### TASK MATERIAL
◇ ◇ ◇ ◇
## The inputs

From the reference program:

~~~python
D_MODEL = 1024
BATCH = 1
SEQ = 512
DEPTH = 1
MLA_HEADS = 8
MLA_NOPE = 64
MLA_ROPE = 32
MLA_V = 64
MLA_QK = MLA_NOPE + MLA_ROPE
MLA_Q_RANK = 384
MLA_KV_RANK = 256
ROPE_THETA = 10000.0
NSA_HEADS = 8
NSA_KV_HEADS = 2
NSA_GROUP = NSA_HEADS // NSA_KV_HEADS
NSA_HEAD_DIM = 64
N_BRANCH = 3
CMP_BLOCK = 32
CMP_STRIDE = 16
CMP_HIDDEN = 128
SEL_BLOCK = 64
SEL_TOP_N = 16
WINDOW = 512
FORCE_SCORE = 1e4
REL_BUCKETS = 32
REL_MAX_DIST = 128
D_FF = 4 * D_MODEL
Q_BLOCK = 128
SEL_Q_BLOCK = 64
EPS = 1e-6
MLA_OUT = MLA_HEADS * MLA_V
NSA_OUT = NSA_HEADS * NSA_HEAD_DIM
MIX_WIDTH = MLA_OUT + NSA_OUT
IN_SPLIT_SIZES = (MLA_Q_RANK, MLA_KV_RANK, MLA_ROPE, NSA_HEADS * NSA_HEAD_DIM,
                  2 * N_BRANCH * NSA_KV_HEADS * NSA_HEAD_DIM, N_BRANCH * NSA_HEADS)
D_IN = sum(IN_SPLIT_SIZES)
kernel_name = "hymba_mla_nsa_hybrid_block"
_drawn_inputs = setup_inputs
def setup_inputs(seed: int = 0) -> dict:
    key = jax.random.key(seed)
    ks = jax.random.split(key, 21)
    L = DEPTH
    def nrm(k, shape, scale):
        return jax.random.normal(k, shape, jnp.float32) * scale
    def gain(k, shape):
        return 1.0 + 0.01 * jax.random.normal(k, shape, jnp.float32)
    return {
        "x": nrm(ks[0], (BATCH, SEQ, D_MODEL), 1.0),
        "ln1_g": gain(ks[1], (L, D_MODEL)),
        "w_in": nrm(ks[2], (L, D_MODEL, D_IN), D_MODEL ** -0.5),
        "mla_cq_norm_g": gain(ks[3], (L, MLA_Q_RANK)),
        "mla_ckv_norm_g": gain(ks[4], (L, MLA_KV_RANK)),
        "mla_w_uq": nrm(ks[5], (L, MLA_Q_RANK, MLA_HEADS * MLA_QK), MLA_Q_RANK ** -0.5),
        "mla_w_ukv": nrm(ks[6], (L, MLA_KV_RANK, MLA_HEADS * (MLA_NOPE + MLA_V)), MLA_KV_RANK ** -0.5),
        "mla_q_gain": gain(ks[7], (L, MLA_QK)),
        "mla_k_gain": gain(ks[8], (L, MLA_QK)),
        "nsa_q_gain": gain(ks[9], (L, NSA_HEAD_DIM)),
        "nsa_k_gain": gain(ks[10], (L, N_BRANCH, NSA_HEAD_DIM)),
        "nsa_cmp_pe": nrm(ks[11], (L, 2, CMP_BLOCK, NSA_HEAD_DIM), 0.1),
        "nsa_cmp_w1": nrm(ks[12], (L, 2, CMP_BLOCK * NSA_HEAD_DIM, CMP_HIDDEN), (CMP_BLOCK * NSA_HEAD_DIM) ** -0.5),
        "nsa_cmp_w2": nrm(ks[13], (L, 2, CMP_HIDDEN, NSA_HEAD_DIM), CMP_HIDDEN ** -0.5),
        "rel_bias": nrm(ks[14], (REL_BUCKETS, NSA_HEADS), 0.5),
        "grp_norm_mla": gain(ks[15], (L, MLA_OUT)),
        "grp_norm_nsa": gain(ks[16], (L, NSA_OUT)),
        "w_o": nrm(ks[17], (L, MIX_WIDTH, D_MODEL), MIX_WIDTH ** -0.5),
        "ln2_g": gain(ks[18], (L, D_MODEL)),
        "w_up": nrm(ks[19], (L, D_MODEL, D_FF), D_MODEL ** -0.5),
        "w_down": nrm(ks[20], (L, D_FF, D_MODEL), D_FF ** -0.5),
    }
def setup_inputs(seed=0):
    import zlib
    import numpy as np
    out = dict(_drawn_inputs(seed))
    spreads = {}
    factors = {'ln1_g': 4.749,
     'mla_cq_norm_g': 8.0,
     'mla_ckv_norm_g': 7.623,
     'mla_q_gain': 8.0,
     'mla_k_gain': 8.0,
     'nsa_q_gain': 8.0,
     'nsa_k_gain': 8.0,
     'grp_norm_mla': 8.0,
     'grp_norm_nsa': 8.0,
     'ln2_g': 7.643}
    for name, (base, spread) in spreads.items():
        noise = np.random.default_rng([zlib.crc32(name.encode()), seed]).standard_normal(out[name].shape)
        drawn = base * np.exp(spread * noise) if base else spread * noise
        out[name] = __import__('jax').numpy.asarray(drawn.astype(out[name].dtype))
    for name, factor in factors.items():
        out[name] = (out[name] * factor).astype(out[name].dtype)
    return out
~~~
◇ ◇ ◇ ◇
### PROBLEM
Could you copy every line in the records that holds "factors"?

### WRITTEN ANSWER
    factors = {'ln1_g': 4.749,
    for name, factor in factors.items():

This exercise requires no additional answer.